[Work task] From the line that includes "Verdict before the" to the closing line of the data, please transcribe every line exactly and add nothing.

[Data excerpts]
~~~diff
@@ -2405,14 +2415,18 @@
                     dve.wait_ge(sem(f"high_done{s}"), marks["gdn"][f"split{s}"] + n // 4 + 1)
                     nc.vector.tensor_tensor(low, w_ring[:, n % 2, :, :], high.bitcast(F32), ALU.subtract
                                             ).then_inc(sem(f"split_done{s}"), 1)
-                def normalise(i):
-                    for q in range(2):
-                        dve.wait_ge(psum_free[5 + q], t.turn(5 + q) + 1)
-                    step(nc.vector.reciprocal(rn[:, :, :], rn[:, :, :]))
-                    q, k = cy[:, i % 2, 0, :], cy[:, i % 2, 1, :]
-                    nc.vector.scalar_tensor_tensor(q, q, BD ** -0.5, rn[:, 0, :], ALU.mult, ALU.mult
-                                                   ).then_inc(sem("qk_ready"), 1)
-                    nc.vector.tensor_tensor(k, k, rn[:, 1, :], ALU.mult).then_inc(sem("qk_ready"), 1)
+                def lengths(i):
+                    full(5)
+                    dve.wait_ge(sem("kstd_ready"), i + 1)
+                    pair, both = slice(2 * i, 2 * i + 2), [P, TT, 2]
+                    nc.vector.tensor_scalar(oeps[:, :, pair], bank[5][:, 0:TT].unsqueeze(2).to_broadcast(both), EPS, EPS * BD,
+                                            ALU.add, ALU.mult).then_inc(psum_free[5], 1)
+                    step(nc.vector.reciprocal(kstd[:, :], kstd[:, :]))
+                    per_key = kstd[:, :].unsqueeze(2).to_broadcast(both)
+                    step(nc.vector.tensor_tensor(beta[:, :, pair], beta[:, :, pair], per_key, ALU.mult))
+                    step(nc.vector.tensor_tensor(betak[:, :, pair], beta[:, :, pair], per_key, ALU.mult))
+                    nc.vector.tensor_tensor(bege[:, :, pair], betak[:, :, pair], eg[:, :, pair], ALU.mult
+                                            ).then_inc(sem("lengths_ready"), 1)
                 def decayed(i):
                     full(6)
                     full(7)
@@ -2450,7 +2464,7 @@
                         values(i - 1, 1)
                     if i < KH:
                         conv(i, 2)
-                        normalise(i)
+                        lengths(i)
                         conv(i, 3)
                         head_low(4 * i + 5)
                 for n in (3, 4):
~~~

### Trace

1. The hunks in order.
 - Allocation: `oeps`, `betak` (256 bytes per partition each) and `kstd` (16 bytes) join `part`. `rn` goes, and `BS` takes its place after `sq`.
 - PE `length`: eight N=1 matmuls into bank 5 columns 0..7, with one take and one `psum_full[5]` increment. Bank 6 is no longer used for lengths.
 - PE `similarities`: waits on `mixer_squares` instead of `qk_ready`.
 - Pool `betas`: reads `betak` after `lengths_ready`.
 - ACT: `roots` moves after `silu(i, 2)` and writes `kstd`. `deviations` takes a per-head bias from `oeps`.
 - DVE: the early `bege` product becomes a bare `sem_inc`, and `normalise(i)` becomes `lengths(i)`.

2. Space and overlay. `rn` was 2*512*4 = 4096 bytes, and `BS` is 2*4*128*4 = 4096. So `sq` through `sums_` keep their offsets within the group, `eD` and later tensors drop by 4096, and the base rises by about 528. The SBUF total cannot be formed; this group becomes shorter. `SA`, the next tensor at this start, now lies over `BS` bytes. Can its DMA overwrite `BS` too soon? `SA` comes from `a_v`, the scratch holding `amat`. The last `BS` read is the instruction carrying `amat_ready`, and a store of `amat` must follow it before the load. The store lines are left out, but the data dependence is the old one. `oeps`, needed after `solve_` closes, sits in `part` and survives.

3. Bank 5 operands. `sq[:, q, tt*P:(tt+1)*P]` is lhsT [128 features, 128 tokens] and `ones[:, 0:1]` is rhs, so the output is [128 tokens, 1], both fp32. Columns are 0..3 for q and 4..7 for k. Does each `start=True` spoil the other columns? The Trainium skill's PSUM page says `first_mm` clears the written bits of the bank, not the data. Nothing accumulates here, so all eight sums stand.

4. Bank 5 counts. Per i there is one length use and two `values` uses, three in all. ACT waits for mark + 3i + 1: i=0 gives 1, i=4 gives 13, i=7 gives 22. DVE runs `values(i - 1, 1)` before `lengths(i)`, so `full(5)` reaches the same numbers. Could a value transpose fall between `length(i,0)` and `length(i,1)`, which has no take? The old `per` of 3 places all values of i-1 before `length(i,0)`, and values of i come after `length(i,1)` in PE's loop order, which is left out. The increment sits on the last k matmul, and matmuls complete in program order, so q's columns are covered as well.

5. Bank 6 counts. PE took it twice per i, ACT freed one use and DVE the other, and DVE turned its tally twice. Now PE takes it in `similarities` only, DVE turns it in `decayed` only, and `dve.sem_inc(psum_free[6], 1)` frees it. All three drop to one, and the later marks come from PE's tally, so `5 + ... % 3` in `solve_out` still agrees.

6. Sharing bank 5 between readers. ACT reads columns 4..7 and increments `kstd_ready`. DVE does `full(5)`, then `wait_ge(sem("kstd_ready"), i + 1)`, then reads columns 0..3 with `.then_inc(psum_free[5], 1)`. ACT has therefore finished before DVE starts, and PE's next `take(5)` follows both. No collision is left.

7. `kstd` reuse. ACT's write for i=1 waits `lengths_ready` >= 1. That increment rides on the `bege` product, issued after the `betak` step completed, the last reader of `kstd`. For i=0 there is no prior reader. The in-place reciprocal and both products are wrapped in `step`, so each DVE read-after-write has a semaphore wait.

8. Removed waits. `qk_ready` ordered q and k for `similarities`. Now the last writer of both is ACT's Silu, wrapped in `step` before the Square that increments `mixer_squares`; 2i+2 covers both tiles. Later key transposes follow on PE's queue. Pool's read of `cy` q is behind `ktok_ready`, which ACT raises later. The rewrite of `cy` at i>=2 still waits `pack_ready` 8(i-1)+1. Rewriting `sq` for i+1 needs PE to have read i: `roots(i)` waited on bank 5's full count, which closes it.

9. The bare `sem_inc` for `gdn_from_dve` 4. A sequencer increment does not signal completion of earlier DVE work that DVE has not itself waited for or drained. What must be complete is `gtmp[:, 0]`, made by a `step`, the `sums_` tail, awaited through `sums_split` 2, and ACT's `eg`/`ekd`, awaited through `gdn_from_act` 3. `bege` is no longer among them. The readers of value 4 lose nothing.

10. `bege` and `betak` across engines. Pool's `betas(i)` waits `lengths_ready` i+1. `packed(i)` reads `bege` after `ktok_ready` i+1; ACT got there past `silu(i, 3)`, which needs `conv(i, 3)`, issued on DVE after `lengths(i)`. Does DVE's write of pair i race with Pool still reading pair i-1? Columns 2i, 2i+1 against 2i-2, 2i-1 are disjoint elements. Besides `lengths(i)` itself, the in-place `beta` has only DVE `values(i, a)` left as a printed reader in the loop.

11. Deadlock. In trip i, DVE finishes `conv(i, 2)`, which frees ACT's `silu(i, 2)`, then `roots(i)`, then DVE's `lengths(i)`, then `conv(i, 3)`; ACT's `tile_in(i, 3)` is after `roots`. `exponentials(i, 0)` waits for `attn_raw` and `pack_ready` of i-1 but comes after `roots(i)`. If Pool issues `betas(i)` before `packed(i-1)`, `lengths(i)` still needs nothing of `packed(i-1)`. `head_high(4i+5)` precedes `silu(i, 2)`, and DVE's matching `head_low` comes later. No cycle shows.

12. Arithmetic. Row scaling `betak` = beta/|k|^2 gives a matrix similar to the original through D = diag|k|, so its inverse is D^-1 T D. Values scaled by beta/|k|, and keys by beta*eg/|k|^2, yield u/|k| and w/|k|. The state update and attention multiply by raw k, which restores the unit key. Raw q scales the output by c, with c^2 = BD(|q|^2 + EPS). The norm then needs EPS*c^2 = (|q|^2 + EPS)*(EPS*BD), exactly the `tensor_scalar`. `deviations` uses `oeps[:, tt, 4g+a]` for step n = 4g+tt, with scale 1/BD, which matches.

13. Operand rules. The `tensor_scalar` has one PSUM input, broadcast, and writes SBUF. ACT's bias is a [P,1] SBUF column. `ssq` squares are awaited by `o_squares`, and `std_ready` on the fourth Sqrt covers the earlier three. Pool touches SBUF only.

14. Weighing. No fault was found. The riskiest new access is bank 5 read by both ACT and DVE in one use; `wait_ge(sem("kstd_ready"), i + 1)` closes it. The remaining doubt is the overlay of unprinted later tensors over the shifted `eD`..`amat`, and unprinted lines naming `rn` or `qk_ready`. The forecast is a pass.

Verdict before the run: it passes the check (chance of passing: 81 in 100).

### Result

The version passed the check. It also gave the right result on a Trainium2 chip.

[Response box]
Verdict before the run: it passes the check (chance of passing: 81 in 100).

### Result

The version passed the check. It also gave the right result on a Trainium2 chip.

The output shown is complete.